=== Supplied material ===
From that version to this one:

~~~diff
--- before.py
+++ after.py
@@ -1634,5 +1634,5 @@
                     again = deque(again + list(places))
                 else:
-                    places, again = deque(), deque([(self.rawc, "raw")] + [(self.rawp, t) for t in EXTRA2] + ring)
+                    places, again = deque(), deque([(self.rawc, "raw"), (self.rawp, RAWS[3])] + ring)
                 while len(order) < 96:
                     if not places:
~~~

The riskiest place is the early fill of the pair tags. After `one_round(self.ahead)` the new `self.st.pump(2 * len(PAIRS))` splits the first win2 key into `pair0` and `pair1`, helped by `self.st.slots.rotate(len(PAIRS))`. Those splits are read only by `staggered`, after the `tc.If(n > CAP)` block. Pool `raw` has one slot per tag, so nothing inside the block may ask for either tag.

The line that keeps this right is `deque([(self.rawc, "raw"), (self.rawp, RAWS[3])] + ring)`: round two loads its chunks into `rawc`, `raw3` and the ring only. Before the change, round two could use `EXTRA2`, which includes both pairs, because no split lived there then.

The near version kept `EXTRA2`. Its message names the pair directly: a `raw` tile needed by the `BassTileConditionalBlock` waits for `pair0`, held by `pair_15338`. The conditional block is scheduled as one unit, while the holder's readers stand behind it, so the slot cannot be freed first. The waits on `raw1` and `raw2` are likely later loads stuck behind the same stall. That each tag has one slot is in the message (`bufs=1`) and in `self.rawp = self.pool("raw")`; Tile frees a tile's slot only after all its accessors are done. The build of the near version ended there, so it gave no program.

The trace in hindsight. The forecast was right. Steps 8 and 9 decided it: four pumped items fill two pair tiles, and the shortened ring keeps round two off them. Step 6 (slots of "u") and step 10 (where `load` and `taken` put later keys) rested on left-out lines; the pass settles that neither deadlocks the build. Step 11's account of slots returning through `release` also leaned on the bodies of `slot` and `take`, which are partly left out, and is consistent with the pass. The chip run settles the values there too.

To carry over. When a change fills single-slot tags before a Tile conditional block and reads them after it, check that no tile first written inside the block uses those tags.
===
=== Supplied material ===
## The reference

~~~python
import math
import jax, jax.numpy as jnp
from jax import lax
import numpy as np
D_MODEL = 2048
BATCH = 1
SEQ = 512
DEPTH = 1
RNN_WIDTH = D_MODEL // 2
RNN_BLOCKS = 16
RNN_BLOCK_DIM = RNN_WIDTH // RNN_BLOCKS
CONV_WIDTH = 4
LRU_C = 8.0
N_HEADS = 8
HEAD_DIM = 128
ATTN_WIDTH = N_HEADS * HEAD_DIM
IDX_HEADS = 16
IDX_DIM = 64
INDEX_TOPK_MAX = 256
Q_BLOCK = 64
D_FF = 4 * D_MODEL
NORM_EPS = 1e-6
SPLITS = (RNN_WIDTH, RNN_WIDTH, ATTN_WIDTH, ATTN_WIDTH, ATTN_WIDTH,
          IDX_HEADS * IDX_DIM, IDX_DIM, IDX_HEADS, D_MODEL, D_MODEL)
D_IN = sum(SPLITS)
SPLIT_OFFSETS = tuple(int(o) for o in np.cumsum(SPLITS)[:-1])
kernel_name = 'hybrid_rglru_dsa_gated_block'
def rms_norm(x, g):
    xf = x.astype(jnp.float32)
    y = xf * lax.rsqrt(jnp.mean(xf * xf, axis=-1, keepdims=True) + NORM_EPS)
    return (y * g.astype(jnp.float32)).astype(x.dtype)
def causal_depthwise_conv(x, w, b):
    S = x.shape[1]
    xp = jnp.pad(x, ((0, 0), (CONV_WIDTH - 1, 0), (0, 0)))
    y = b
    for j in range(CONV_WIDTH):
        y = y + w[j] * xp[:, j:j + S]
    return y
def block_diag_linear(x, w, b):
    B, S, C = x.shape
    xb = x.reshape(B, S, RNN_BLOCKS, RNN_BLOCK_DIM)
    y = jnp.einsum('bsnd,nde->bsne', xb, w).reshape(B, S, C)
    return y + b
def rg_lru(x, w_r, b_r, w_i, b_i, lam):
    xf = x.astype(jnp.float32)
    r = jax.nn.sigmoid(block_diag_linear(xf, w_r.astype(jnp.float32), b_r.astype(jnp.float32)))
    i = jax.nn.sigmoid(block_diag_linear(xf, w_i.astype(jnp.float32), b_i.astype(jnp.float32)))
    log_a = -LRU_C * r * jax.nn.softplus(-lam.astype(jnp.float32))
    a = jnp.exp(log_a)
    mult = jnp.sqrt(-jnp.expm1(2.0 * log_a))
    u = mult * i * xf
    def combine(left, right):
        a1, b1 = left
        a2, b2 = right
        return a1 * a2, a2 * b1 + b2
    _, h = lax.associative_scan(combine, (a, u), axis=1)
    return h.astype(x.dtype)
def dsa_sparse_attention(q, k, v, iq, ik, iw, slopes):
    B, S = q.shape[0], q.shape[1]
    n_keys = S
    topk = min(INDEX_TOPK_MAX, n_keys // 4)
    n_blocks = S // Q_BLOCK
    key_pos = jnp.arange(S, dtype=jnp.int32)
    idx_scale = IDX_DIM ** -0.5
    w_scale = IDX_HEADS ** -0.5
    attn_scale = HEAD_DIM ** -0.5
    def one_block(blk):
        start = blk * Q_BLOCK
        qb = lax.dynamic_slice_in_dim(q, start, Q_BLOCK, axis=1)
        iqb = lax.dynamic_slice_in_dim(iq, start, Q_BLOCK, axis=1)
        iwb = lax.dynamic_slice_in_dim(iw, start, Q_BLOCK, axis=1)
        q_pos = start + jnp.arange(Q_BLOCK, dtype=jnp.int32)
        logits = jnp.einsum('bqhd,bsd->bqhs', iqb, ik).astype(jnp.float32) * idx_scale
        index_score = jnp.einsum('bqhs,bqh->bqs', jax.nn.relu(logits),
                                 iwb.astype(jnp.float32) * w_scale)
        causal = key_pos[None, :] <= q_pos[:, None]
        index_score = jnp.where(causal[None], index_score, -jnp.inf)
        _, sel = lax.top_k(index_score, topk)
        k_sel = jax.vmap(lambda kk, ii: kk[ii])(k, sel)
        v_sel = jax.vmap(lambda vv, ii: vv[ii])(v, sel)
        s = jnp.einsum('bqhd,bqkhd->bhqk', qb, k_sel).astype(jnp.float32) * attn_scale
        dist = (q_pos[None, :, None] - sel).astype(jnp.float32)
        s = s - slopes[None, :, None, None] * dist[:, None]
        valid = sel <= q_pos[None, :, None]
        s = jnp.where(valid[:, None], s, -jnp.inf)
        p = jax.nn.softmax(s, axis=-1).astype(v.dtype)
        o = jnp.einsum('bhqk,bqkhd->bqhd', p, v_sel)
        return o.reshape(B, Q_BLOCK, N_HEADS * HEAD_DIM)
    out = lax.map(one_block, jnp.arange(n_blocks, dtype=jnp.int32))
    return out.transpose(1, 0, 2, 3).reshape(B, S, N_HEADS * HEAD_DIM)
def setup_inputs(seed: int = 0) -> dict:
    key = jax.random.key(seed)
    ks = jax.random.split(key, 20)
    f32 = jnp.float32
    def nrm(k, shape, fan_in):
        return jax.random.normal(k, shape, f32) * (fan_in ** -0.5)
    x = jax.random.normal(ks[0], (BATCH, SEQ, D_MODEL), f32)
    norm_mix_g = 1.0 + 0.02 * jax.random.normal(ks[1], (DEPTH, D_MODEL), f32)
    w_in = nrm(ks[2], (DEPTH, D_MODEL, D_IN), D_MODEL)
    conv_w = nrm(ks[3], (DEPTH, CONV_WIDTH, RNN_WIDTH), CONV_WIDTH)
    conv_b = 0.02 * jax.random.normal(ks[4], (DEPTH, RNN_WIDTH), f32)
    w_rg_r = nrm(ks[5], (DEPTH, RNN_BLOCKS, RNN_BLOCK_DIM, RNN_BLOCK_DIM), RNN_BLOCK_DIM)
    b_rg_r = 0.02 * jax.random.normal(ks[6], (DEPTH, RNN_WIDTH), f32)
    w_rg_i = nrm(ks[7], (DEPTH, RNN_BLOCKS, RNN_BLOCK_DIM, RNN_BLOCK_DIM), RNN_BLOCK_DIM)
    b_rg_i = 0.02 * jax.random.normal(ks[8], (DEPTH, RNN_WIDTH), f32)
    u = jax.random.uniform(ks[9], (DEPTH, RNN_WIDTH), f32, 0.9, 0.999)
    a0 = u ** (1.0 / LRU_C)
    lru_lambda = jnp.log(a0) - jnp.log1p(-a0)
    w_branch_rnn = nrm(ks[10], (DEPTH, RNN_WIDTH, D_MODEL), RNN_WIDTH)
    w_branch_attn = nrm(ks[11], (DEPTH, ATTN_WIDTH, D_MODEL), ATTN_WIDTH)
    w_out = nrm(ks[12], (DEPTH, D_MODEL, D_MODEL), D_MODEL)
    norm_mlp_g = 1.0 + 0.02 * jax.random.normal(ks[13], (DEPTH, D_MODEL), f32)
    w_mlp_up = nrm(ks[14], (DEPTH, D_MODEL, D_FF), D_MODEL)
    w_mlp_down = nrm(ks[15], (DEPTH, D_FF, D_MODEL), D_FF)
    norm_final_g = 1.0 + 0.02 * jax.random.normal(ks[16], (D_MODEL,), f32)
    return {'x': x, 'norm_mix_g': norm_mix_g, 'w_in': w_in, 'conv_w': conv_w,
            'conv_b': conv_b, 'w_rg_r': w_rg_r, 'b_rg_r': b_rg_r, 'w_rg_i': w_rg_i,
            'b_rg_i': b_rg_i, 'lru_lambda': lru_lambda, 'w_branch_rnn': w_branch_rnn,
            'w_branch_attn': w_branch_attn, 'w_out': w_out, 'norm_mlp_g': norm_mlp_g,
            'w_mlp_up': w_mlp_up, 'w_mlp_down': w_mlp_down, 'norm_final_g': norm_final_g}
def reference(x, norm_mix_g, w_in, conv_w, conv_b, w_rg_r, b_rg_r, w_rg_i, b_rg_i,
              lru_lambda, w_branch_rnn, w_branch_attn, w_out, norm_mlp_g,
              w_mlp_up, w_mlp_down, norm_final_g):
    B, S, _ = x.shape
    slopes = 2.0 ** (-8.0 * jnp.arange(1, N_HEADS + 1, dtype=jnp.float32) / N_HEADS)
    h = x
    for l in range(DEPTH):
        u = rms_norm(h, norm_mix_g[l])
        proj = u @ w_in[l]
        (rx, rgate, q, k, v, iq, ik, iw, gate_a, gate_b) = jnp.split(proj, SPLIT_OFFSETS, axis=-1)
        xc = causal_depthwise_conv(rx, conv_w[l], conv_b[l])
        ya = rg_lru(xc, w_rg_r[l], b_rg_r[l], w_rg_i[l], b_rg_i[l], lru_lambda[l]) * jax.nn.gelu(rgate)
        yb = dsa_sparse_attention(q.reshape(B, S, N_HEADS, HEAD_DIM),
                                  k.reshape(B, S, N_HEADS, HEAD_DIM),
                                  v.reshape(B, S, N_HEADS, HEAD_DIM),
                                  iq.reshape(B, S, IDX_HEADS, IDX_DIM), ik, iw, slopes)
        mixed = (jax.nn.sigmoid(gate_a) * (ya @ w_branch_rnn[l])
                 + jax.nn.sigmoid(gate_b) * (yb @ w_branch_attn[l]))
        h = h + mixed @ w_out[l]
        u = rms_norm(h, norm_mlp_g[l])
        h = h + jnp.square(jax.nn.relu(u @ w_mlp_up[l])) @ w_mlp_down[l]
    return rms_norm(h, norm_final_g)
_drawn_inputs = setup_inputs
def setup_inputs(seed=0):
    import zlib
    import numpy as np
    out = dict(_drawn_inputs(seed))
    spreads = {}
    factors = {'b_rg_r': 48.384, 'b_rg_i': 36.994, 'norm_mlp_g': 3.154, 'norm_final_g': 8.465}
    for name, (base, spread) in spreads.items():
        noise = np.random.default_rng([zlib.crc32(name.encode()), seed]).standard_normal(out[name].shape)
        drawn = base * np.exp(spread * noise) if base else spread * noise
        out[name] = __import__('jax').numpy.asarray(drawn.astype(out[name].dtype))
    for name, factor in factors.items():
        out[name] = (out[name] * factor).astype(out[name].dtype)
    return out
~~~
===
Description of the task: Scan the entries above and return each line that holds "spreads".

Result of this exercise:
    spreads = {}
    for name, (base, spread) in spreads.items():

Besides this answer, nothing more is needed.